EXERCISE REQUIREMENTS: Repeat each record that follows, keeping it identical.

SOURCE DATA:
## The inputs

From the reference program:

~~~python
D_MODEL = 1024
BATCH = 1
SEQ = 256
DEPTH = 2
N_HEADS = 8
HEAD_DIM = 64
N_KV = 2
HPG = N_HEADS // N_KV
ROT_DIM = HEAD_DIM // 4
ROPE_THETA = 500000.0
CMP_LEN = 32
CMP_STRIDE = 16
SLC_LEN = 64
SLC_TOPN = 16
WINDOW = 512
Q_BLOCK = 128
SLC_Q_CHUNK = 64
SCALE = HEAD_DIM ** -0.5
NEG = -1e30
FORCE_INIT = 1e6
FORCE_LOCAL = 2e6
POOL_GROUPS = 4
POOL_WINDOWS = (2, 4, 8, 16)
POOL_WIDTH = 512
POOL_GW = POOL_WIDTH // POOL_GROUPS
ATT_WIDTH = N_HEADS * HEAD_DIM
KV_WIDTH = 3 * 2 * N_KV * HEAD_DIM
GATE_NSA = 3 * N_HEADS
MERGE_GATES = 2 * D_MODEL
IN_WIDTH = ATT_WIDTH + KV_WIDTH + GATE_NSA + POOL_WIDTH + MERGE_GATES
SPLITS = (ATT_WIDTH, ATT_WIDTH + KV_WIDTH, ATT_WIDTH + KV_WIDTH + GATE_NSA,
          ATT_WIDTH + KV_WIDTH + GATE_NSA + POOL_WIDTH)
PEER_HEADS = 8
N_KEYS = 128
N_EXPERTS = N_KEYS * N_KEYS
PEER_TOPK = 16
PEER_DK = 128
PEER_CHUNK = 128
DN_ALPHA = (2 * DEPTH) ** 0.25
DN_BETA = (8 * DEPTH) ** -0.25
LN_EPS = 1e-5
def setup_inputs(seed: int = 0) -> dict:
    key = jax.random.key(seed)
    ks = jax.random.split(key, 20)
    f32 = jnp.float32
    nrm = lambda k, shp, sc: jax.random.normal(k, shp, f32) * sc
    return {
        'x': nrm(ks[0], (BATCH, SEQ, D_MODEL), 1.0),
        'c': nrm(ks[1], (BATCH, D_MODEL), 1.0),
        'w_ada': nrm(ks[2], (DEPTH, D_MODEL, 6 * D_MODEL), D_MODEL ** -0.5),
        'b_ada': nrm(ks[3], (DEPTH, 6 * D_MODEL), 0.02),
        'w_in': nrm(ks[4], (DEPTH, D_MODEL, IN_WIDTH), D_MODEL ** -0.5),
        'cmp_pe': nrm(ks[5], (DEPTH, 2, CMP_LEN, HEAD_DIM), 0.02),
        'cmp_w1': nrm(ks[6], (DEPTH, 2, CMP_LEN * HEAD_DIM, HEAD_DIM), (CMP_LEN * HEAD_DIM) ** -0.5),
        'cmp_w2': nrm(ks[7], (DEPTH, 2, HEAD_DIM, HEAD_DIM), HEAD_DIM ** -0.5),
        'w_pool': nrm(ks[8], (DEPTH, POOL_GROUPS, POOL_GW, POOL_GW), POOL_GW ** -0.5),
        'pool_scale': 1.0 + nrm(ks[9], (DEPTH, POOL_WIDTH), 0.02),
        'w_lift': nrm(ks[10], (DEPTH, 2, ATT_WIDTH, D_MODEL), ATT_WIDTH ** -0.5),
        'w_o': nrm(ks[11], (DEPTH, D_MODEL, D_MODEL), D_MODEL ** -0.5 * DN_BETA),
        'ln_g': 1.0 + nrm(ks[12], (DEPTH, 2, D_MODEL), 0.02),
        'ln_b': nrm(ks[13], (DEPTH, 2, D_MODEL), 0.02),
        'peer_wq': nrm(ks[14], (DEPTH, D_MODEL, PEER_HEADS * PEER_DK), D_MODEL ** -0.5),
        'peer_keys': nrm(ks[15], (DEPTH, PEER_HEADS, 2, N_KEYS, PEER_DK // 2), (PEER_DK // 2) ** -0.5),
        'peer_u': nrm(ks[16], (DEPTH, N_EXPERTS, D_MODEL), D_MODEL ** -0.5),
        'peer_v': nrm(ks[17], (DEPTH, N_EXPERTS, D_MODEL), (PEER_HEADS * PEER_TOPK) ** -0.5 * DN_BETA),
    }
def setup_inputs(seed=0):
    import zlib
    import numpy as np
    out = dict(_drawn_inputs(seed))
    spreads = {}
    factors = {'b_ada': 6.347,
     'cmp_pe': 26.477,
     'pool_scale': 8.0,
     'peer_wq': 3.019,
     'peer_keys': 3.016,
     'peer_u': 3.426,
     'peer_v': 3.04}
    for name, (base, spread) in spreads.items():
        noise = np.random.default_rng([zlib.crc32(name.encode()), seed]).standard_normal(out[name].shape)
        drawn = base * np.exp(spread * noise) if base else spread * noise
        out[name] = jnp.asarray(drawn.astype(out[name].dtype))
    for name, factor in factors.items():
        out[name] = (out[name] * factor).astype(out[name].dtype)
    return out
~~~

RESULT OF THIS TASK:
## The inputs

From the reference program:

~~~python
D_MODEL = 1024
BATCH = 1
SEQ = 256
DEPTH = 2
N_HEADS = 8
HEAD_DIM = 64
N_KV = 2
HPG = N_HEADS // N_KV
ROT_DIM = HEAD_DIM // 4
ROPE_THETA = 500000.0
CMP_LEN = 32
CMP_STRIDE = 16
SLC_LEN = 64
SLC_TOPN = 16
WINDOW = 512
Q_BLOCK = 128
SLC_Q_CHUNK = 64
SCALE = HEAD_DIM ** -0.5
NEG = -1e30
FORCE_INIT = 1e6
FORCE_LOCAL = 2e6
POOL_GROUPS = 4
POOL_WINDOWS = (2, 4, 8, 16)
POOL_WIDTH = 512
POOL_GW = POOL_WIDTH // POOL_GROUPS
ATT_WIDTH = N_HEADS * HEAD_DIM
KV_WIDTH = 3 * 2 * N_KV * HEAD_DIM
GATE_NSA = 3 * N_HEADS
MERGE_GATES = 2 * D_MODEL
IN_WIDTH = ATT_WIDTH + KV_WIDTH + GATE_NSA + POOL_WIDTH + MERGE_GATES
SPLITS = (ATT_WIDTH, ATT_WIDTH + KV_WIDTH, ATT_WIDTH + KV_WIDTH + GATE_NSA,
          ATT_WIDTH + KV_WIDTH + GATE_NSA + POOL_WIDTH)
PEER_HEADS = 8
N_KEYS = 128
N_EXPERTS = N_KEYS * N_KEYS
PEER_TOPK = 16
PEER_DK = 128
PEER_CHUNK = 128
DN_ALPHA = (2 * DEPTH) ** 0.25
DN_BETA = (8 * DEPTH) ** -0.25
LN_EPS = 1e-5
def setup_inputs(seed: int = 0) -> dict:
    key = jax.random.key(seed)
    ks = jax.random.split(key, 20)
    f32 = jnp.float32
    nrm = lambda k, shp, sc: jax.random.normal(k, shp, f32) * sc
    return {
        'x': nrm(ks[0], (BATCH, SEQ, D_MODEL), 1.0),
        'c': nrm(ks[1], (BATCH, D_MODEL), 1.0),
        'w_ada': nrm(ks[2], (DEPTH, D_MODEL, 6 * D_MODEL), D_MODEL ** -0.5),
        'b_ada': nrm(ks[3], (DEPTH, 6 * D_MODEL), 0.02),
        'w_in': nrm(ks[4], (DEPTH, D_MODEL, IN_WIDTH), D_MODEL ** -0.5),
        'cmp_pe': nrm(ks[5], (DEPTH, 2, CMP_LEN, HEAD_DIM), 0.02),
        'cmp_w1': nrm(ks[6], (DEPTH, 2, CMP_LEN * HEAD_DIM, HEAD_DIM), (CMP_LEN * HEAD_DIM) ** -0.5),
        'cmp_w2': nrm(ks[7], (DEPTH, 2, HEAD_DIM, HEAD_DIM), HEAD_DIM ** -0.5),
        'w_pool': nrm(ks[8], (DEPTH, POOL_GROUPS, POOL_GW, POOL_GW), POOL_GW ** -0.5),
        'pool_scale': 1.0 + nrm(ks[9], (DEPTH, POOL_WIDTH), 0.02),
        'w_lift': nrm(ks[10], (DEPTH, 2, ATT_WIDTH, D_MODEL), ATT_WIDTH ** -0.5),
        'w_o': nrm(ks[11], (DEPTH, D_MODEL, D_MODEL), D_MODEL ** -0.5 * DN_BETA),
        'ln_g': 1.0 + nrm(ks[12], (DEPTH, 2, D_MODEL), 0.02),
        'ln_b': nrm(ks[13], (DEPTH, 2, D_MODEL), 0.02),
        'peer_wq': nrm(ks[14], (DEPTH, D_MODEL, PEER_HEADS * PEER_DK), D_MODEL ** -0.5),
        'peer_keys': nrm(ks[15], (DEPTH, PEER_HEADS, 2, N_KEYS, PEER_DK // 2), (PEER_DK // 2) ** -0.5),
        'peer_u': nrm(ks[16], (DEPTH, N_EXPERTS, D_MODEL), D_MODEL ** -0.5),
        'peer_v': nrm(ks[17], (DEPTH, N_EXPERTS, D_MODEL), (PEER_HEADS * PEER_TOPK) ** -0.5 * DN_BETA),
    }
def setup_inputs(seed=0):
    import zlib
    import numpy as np
    out = dict(_drawn_inputs(seed))
    spreads = {}
    factors = {'b_ada': 6.347,
     'cmp_pe': 26.477,
     'pool_scale': 8.0,
     'peer_wq': 3.019,
     'peer_keys': 3.016,
     'peer_u': 3.426,
     'peer_v': 3.04}
    for name, (base, spread) in spreads.items():
        noise = np.random.default_rng([zlib.crc32(name.encode()), seed]).standard_normal(out[name].shape)
        drawn = base * np.exp(spread * noise) if base else spread * noise
        out[name] = jnp.asarray(drawn.astype(out[name].dtype))
    for name, factor in factors.items():
        out[name] = (out[name] * factor).astype(out[name].dtype)
    return out
~~~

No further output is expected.